- [What this task involves]:
Copy out each line of the listing below in which the string "page" occurs.
------ Provided records ------
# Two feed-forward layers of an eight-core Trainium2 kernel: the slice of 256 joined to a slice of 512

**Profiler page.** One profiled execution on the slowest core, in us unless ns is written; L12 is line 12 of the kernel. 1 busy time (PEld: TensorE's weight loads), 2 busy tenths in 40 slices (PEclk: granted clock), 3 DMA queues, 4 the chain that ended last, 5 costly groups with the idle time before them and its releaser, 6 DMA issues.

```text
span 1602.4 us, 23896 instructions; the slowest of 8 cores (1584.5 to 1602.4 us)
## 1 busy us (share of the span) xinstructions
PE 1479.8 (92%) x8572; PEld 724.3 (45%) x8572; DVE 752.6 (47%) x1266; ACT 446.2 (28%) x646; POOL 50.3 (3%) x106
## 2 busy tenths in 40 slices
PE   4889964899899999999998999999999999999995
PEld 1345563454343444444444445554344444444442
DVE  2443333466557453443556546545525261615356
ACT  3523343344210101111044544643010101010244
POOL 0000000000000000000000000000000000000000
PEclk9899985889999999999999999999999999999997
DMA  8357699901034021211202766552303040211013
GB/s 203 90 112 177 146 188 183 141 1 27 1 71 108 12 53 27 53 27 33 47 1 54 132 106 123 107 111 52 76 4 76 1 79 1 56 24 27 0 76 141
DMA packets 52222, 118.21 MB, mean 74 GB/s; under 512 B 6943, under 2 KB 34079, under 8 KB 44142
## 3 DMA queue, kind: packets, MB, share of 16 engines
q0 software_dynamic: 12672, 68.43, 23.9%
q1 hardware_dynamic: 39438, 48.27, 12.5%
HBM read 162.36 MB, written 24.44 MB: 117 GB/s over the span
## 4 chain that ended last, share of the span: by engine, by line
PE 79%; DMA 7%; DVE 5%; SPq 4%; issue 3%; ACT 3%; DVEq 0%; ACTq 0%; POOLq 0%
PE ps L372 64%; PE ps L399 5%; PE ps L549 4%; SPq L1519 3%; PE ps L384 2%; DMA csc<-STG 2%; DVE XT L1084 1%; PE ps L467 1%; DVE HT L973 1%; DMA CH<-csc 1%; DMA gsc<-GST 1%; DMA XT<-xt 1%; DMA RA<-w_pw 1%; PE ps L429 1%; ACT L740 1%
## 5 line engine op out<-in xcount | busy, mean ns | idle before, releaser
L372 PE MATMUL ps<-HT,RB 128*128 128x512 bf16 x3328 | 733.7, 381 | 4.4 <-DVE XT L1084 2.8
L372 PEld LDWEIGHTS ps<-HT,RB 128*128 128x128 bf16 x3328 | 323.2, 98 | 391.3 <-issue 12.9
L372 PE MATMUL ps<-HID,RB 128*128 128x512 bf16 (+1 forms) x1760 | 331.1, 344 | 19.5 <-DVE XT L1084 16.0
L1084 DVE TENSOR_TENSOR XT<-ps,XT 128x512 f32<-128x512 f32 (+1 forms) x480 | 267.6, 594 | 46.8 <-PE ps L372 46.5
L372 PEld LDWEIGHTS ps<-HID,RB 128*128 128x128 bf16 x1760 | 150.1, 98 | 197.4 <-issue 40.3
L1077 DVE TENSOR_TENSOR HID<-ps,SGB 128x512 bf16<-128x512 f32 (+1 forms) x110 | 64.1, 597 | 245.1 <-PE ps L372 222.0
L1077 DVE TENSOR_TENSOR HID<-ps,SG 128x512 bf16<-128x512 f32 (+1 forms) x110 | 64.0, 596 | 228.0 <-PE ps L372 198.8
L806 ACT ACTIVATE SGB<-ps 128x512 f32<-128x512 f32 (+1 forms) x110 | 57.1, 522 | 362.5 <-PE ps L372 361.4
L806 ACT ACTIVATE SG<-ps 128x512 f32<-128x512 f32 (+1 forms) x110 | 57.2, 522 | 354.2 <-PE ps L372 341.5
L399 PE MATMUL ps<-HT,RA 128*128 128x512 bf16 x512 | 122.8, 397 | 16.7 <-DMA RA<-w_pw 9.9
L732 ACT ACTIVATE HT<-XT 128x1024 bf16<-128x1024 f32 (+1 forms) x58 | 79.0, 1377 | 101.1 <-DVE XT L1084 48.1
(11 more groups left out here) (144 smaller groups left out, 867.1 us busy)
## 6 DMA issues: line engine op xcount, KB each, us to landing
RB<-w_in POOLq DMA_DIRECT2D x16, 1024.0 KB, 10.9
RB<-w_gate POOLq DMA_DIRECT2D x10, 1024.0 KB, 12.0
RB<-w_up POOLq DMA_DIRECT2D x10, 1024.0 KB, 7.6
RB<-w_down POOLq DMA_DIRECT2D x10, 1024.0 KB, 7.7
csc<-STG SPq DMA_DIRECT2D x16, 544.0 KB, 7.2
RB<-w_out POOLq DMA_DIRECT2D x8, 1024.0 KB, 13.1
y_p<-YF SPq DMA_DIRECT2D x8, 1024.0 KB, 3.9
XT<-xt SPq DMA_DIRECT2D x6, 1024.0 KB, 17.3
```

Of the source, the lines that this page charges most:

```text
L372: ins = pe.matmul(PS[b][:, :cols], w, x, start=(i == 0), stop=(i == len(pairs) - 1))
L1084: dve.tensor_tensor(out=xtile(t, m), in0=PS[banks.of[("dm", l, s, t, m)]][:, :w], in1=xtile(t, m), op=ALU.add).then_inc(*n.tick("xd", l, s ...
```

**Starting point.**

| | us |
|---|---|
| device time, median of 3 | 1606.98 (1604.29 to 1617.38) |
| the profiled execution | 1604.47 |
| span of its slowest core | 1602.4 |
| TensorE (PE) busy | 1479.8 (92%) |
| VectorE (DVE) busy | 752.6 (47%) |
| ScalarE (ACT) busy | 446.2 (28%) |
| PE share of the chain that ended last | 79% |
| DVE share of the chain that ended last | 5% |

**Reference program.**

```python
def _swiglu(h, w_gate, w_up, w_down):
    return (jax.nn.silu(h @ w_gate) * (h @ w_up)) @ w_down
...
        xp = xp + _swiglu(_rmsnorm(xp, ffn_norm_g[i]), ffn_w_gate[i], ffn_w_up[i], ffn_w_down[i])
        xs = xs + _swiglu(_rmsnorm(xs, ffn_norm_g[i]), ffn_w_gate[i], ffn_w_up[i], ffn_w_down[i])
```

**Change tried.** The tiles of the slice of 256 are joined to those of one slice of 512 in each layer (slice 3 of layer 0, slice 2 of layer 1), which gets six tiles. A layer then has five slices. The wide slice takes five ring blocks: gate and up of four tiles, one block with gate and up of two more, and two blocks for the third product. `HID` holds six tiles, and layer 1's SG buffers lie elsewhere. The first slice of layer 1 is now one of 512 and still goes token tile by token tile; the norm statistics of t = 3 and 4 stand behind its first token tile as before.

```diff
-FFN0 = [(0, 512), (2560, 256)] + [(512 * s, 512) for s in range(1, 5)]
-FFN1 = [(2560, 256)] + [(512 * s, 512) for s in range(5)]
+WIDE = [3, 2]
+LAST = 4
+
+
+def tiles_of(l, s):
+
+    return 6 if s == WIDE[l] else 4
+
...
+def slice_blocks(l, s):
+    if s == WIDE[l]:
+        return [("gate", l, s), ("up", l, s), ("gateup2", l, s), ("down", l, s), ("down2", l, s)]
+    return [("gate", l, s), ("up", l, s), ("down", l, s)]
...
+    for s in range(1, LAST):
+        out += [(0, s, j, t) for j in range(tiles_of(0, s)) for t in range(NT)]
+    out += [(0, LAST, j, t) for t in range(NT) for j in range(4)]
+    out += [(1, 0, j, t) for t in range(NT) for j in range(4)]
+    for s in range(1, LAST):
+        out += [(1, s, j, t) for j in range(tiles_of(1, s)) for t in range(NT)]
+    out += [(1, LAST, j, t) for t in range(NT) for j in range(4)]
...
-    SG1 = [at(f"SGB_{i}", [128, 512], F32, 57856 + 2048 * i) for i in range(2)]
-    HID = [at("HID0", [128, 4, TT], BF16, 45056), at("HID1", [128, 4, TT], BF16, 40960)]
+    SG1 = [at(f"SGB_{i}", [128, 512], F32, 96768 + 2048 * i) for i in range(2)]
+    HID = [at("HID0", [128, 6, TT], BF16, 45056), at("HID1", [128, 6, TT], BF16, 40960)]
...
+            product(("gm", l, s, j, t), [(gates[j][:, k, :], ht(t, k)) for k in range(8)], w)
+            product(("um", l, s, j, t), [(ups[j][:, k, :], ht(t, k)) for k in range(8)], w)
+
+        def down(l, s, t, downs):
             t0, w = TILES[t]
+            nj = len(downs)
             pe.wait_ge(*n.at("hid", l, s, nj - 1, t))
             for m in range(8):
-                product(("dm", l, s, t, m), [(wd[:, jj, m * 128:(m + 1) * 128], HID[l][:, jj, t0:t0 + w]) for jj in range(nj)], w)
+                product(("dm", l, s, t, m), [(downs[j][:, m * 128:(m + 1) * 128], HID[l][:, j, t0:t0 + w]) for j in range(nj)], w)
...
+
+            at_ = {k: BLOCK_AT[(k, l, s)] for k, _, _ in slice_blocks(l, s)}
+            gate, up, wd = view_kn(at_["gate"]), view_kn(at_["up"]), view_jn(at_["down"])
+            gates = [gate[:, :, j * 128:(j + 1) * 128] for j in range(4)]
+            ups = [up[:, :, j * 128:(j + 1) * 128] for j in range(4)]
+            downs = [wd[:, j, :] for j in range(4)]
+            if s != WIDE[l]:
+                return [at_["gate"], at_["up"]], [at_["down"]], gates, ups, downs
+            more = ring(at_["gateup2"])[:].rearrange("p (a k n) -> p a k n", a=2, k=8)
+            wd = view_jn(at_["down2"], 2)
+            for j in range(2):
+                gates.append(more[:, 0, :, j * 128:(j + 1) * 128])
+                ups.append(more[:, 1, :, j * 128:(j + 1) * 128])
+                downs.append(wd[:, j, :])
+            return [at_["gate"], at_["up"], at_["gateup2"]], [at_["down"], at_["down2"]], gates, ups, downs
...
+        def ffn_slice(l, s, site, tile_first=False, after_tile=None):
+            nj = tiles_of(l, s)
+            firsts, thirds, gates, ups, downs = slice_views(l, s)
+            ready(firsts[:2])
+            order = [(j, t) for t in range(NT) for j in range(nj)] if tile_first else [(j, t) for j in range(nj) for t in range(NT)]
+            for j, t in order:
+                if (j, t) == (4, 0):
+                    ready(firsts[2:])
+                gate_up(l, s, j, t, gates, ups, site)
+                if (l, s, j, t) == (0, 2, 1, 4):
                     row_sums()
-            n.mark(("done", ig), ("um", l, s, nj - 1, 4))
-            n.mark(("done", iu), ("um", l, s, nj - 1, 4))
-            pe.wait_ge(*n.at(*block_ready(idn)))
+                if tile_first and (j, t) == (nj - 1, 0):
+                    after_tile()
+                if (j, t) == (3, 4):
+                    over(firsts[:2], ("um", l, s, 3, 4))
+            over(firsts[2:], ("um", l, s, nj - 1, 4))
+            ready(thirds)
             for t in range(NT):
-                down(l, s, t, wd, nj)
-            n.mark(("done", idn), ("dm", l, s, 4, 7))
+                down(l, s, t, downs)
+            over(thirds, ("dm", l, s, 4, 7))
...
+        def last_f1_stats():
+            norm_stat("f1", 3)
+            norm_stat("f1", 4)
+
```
------
- [Answer section]:
**Profiler page.** One profiled execution on the slowest core, in us unless ns is written; L12 is line 12 of the kernel. 1 busy time (PEld: TensorE's weight loads), 2 busy tenths in 40 slices (PEclk: granted clock), 3 DMA queues, 4 the chain that ended last, 5 costly groups with the idle time before them and its releaser, 6 DMA issues.
Of the source, the lines that this page charges most:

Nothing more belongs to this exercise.